-- Supplied entries follows --

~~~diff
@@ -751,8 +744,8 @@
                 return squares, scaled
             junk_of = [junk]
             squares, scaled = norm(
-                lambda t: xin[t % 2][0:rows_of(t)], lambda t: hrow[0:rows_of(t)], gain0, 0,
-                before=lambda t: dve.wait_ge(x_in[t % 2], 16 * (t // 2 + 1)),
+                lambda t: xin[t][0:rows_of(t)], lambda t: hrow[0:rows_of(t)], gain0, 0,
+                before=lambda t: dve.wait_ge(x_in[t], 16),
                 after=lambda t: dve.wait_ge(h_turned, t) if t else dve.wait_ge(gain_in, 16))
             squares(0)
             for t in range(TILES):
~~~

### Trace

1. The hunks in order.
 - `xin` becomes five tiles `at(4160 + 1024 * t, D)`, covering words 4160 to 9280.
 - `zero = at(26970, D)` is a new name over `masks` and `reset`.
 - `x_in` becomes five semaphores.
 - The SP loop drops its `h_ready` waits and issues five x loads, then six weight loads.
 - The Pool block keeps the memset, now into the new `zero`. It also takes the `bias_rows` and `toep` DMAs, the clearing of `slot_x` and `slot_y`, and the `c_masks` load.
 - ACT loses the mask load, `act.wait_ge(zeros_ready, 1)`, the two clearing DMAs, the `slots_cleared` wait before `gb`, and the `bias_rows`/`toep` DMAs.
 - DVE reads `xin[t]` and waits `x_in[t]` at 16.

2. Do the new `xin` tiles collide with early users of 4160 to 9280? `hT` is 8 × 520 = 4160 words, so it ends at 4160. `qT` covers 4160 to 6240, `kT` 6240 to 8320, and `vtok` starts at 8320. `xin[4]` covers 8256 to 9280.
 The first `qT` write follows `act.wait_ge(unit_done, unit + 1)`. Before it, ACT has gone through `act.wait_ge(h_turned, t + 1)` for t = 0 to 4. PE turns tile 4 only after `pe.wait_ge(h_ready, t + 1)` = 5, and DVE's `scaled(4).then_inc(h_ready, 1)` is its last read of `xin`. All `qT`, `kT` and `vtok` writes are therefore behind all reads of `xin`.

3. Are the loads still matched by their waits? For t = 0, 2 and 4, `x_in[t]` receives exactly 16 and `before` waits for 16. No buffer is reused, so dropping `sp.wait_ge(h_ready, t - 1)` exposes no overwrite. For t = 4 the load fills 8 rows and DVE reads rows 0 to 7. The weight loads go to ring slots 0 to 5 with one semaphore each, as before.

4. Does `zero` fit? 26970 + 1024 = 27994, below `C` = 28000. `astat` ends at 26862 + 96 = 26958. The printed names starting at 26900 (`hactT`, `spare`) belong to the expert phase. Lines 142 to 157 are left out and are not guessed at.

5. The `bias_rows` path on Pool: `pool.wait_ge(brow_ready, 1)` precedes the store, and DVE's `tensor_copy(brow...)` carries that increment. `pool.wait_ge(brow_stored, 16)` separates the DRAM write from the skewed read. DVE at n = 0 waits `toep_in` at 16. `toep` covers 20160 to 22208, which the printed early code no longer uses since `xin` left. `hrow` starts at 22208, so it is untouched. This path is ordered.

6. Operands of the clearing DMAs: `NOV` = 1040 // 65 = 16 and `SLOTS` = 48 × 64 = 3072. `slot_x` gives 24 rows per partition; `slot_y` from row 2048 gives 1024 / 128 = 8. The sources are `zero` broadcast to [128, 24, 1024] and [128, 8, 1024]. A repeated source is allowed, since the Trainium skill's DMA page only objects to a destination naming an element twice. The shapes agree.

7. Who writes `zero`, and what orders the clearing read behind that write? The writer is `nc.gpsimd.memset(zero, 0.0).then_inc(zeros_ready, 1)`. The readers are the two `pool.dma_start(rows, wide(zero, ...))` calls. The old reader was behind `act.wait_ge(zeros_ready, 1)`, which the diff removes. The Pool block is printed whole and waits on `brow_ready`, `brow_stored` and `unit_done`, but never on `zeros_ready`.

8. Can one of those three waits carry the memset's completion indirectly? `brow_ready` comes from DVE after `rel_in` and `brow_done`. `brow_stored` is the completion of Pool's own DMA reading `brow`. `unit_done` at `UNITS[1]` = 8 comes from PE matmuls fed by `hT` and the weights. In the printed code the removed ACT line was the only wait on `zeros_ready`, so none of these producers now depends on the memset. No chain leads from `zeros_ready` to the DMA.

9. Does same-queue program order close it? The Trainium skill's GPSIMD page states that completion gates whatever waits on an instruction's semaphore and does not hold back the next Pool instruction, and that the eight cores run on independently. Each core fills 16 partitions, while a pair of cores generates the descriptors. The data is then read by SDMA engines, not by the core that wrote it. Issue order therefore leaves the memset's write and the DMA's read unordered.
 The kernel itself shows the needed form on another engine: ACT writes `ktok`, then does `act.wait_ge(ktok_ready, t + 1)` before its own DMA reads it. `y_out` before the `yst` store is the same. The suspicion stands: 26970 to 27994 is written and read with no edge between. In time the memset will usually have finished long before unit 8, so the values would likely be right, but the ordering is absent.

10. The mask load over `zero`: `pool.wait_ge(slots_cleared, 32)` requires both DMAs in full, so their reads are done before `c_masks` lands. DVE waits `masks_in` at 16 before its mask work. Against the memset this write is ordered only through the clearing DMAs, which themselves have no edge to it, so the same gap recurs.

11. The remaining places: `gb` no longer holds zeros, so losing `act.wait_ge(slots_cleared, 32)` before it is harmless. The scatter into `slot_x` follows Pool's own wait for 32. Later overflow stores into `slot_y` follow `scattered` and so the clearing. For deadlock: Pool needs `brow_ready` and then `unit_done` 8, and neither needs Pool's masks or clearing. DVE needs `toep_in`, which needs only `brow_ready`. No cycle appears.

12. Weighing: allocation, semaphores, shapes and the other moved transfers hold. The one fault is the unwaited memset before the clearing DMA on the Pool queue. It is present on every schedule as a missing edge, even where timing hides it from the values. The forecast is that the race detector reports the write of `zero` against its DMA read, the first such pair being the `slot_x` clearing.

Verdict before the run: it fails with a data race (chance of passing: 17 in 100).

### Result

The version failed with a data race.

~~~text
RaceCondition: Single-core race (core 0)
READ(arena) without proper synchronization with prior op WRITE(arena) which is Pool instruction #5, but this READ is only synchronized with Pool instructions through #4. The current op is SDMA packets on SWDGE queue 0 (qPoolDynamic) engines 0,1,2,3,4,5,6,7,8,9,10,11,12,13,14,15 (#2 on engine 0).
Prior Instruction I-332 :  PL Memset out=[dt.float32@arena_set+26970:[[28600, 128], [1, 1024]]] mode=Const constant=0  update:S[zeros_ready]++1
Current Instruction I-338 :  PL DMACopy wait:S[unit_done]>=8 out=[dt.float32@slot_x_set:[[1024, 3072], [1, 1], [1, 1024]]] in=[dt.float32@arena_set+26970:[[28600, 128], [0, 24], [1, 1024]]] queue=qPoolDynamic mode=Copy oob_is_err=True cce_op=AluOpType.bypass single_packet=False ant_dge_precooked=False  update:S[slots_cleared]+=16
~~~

-- Supplied entries concluded --
-- Supplied entries follows --

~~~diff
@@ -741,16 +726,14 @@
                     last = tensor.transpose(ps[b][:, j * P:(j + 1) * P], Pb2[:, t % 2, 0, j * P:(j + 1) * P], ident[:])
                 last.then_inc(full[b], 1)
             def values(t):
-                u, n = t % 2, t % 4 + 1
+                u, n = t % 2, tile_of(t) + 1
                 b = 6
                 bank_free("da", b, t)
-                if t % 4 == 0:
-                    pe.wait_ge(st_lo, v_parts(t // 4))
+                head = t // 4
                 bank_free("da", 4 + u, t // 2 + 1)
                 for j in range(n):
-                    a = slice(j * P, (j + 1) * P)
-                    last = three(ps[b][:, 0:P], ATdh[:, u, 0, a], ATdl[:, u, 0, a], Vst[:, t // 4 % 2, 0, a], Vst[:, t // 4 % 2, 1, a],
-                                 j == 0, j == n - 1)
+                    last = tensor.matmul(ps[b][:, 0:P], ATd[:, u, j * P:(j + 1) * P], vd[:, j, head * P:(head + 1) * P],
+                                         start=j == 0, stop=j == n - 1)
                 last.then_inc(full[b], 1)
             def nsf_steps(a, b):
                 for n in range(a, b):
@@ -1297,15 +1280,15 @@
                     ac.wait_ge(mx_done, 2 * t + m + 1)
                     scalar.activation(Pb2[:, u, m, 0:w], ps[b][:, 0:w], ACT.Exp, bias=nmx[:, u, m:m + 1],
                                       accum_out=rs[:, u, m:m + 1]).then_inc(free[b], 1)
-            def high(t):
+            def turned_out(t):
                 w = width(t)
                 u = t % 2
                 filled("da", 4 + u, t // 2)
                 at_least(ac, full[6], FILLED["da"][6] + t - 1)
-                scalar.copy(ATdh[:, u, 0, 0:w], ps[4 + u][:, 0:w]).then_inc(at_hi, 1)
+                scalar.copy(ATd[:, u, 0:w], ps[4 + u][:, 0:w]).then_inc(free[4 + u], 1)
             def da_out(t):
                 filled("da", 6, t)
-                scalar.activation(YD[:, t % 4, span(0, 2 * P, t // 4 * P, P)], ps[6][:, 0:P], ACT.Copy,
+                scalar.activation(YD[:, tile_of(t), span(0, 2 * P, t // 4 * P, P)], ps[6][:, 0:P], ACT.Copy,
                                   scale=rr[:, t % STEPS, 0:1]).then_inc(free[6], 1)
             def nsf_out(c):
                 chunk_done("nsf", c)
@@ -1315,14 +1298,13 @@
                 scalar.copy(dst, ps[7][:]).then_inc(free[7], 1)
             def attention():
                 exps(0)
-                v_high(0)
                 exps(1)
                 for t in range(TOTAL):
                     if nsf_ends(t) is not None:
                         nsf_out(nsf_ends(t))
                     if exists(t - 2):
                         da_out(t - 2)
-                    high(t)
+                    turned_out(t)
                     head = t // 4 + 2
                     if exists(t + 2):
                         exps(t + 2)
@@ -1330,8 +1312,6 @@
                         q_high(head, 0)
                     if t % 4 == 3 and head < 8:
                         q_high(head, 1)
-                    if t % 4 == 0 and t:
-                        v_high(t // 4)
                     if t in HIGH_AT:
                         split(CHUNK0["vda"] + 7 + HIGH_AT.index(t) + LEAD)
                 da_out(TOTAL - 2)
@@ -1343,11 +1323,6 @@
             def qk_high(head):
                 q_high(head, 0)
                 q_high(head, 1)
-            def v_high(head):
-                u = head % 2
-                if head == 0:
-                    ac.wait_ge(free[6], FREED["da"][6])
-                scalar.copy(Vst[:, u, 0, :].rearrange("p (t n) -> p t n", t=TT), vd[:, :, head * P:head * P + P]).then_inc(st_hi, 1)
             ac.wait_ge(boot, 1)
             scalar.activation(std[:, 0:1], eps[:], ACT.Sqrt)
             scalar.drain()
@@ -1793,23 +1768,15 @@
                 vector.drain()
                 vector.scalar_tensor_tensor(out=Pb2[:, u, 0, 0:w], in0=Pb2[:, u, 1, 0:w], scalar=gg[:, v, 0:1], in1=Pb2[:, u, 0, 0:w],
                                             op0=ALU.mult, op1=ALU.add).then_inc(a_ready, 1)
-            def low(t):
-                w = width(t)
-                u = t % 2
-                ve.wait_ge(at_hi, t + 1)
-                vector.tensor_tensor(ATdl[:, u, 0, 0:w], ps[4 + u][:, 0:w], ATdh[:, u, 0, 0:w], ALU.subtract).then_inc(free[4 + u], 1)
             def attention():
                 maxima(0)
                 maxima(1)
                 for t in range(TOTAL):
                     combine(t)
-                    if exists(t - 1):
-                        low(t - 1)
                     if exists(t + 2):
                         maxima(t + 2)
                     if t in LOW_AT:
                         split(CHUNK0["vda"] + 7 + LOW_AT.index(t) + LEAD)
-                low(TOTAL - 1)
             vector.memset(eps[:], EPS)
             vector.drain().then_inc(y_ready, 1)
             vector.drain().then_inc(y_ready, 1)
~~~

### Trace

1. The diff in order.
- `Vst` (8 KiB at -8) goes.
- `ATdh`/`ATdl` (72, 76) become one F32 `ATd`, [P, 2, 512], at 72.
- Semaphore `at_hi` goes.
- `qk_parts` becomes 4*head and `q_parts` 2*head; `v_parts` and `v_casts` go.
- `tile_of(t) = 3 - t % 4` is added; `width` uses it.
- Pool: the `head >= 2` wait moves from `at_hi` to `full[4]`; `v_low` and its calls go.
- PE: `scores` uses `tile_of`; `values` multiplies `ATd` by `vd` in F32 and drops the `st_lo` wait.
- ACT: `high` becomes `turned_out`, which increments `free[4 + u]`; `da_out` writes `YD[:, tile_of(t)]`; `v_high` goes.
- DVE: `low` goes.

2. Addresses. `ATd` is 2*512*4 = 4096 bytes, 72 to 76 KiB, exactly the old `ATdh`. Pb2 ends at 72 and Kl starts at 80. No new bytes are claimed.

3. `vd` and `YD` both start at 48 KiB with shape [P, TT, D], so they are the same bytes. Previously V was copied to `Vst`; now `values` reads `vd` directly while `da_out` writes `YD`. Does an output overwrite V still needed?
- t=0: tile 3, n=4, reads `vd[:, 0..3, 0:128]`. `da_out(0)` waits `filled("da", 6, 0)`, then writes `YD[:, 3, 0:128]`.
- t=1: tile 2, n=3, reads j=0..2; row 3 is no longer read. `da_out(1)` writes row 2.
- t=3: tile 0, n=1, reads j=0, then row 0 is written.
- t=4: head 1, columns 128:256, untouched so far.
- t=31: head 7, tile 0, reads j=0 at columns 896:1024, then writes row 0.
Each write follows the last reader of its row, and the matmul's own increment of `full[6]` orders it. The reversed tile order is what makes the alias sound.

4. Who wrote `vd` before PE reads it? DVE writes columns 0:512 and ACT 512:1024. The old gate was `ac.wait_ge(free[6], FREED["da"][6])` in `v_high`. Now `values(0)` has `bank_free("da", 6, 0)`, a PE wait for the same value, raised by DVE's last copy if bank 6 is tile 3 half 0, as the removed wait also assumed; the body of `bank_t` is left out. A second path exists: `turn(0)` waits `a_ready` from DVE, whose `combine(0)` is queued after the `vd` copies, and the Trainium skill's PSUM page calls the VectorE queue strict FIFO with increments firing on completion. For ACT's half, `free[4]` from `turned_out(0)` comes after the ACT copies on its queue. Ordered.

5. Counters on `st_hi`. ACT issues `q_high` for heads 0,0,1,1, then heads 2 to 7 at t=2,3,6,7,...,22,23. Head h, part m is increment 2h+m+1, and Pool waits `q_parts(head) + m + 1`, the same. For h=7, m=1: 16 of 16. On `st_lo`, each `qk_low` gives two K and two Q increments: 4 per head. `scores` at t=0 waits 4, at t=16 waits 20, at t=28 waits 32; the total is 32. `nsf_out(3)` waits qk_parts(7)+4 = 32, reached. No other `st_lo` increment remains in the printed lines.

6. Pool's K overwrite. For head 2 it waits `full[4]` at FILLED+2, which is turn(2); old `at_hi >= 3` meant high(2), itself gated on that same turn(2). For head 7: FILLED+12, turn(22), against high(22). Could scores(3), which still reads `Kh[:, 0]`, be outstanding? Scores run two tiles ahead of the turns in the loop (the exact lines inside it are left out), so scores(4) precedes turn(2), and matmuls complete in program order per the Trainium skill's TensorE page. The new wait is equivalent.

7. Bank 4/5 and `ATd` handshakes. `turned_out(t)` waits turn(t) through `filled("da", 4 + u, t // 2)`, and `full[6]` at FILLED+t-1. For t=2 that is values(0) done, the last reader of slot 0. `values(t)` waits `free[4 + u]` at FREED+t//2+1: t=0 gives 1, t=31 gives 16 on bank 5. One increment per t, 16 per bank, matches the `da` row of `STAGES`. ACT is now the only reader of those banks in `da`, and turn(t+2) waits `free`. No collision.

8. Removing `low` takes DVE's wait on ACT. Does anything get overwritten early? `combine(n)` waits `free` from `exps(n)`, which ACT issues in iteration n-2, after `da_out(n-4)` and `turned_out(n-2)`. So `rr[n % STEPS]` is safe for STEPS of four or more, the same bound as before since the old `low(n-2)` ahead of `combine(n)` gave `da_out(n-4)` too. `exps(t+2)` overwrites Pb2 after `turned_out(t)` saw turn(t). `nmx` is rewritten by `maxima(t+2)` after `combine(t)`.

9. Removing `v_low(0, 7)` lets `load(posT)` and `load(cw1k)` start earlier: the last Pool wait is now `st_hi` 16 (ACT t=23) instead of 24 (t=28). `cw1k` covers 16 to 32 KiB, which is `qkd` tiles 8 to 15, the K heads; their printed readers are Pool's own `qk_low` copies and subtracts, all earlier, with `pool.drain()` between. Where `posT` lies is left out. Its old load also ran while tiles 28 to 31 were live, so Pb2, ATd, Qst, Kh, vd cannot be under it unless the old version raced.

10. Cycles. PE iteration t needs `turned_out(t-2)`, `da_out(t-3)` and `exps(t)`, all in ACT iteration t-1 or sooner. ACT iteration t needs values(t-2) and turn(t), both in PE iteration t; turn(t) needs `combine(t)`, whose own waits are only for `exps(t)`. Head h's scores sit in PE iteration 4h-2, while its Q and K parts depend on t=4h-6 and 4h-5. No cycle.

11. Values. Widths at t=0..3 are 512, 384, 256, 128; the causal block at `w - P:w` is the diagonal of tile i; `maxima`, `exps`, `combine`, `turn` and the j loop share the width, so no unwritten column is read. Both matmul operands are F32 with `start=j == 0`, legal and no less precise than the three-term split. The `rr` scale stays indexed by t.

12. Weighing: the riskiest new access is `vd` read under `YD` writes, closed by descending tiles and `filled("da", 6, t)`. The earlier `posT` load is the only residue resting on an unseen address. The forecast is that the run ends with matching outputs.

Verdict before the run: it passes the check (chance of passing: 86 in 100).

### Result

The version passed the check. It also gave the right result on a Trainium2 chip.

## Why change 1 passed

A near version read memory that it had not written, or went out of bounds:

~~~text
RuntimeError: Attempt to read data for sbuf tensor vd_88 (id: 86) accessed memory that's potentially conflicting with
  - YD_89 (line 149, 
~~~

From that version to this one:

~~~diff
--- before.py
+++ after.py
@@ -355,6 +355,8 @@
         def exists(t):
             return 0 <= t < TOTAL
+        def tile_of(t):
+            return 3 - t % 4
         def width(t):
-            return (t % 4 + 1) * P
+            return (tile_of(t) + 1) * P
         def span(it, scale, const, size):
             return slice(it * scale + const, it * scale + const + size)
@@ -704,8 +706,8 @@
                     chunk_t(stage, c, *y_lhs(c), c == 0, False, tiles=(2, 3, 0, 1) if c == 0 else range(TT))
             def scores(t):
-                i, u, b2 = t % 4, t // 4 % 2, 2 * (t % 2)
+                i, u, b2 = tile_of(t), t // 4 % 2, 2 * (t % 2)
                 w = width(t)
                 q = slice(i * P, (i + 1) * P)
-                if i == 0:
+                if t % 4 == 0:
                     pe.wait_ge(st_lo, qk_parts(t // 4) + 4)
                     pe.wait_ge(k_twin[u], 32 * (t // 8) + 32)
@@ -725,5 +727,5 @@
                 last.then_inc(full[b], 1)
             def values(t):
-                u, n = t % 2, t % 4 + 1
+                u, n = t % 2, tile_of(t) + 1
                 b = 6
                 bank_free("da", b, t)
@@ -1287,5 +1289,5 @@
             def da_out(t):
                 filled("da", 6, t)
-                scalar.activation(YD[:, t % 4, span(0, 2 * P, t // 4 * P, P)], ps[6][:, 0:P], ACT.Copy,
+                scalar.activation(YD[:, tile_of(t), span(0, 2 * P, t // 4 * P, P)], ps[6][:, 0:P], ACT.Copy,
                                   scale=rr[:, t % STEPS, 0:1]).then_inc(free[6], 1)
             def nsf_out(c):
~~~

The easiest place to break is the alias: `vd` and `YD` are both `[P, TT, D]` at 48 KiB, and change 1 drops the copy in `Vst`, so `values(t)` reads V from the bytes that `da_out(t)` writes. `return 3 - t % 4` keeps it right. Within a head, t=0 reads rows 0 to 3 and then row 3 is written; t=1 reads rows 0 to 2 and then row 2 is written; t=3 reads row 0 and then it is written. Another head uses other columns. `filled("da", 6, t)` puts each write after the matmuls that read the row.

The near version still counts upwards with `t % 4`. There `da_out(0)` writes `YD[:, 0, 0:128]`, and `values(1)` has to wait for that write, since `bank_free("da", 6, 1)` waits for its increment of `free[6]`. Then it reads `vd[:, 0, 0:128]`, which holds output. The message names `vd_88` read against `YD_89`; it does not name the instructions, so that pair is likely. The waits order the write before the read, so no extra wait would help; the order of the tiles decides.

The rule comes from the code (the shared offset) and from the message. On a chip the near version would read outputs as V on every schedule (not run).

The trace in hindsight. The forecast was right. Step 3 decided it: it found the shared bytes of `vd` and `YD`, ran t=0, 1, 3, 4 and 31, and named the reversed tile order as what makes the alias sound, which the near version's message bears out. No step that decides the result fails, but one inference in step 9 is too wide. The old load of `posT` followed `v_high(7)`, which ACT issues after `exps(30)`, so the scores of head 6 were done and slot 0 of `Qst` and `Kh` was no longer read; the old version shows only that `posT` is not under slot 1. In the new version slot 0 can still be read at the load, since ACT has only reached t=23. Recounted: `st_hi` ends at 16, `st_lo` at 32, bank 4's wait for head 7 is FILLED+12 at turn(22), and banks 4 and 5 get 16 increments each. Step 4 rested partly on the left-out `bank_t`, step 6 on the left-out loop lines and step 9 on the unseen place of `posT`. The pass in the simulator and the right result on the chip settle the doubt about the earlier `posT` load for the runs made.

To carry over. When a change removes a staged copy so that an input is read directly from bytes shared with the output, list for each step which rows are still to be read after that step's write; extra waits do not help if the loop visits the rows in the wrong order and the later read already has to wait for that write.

-- Supplied entries concluded --
-- Supplied entries follows --

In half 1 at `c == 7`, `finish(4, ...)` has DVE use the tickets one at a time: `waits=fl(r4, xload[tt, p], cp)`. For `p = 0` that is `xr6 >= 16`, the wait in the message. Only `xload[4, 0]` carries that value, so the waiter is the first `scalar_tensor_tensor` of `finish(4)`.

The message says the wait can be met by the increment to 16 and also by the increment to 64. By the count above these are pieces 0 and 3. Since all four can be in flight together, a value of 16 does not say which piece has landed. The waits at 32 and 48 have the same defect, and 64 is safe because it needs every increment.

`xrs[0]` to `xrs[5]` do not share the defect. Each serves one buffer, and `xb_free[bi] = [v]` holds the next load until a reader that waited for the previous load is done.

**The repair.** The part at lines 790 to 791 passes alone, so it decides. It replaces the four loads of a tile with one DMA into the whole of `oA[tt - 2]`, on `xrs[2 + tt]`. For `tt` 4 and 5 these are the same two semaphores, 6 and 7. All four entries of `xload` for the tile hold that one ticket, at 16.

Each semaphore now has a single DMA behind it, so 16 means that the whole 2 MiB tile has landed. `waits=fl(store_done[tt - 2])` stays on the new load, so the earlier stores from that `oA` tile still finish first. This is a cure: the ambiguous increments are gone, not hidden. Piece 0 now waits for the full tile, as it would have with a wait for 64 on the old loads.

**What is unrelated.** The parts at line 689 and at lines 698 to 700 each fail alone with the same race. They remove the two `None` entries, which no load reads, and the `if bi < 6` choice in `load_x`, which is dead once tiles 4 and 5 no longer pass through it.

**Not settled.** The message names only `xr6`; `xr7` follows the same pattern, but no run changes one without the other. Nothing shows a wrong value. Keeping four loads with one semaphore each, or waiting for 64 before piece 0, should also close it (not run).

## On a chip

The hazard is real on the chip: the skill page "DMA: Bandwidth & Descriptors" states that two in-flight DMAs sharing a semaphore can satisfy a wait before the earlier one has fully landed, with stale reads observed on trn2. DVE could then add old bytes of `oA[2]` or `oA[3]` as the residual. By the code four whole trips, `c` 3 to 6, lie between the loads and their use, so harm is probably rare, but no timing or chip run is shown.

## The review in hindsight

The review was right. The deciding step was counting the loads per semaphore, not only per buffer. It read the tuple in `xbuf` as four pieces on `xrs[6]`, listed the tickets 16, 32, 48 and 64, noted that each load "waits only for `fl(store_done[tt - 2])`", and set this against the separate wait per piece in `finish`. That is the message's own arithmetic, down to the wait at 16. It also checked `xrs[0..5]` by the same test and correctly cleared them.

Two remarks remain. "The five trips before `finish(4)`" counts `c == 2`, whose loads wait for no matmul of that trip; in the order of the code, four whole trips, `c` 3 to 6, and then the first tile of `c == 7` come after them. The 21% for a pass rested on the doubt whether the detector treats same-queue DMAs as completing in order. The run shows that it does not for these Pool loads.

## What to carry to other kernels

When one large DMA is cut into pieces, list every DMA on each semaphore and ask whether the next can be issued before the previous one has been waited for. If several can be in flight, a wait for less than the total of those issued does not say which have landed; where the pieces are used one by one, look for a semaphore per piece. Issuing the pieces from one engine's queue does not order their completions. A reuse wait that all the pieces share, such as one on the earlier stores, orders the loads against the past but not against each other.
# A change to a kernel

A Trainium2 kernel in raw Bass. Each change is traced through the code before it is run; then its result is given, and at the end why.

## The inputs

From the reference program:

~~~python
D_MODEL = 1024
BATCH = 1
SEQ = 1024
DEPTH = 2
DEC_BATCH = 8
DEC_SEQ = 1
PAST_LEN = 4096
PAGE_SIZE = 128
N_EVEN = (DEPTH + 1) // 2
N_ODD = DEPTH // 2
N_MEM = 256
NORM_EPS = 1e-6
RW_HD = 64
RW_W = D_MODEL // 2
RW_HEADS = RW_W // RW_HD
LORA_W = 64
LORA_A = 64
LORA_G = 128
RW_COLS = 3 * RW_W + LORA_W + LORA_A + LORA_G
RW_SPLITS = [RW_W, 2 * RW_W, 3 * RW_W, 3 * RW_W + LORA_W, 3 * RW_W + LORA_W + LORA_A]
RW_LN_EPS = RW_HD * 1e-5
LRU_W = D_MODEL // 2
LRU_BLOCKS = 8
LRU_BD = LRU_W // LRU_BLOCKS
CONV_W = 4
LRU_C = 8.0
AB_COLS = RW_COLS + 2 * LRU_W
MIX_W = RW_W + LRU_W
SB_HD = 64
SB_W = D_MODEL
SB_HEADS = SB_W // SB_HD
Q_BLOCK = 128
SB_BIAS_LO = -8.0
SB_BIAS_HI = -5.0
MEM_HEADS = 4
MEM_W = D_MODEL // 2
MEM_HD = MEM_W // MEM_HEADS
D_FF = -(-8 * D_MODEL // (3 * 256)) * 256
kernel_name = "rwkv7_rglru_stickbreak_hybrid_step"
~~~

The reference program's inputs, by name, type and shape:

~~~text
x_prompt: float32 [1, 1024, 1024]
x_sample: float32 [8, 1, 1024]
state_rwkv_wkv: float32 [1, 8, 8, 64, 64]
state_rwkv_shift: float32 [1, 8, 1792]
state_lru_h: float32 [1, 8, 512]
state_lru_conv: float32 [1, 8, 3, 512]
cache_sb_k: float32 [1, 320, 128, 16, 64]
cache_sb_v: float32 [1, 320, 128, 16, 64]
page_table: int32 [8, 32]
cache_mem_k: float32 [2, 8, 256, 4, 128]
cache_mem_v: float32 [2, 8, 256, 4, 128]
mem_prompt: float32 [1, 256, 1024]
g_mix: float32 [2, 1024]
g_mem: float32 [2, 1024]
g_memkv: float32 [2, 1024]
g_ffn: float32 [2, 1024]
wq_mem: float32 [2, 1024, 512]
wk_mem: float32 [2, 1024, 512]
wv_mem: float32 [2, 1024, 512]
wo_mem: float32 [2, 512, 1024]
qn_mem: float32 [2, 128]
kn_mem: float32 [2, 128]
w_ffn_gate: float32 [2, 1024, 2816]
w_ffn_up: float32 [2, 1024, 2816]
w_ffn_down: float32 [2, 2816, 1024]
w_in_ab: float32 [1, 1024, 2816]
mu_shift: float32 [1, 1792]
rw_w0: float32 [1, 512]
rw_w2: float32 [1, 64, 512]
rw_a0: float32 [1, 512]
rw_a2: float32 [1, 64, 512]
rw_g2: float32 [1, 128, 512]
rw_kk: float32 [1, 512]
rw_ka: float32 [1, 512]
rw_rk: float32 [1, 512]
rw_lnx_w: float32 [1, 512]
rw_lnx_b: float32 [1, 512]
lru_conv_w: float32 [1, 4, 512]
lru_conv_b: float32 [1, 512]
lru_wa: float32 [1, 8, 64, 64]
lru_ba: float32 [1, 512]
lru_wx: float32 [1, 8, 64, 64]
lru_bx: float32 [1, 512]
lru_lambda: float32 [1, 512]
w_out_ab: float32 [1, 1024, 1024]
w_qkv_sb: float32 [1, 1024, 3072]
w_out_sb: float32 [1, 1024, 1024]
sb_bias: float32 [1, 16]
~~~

-- Supplied entries concluded --

-- Problem to work on --
Once you have identified the lines above that contain "update", copy each of them.

-- Answer to this exercise --
Prior Instruction I-332 :  PL Memset out=[dt.float32@arena_set+26970:[[28600, 128], [1, 1024]]] mode=Const constant=0  update:S[zeros_ready]++1
Current Instruction I-338 :  PL DMACopy wait:S[unit_done]>=8 out=[dt.float32@slot_x_set:[[1024, 3072], [1, 1], [1, 1024]]] in=[dt.float32@arena_set+26970:[[28600, 128], [0, 24], [1, 1024]]] queue=qPoolDynamic mode=Copy oob_is_err=True cce_op=AluOpType.bypass single_packet=False ant_dge_precooked=False  update:S[slots_cleared]+=16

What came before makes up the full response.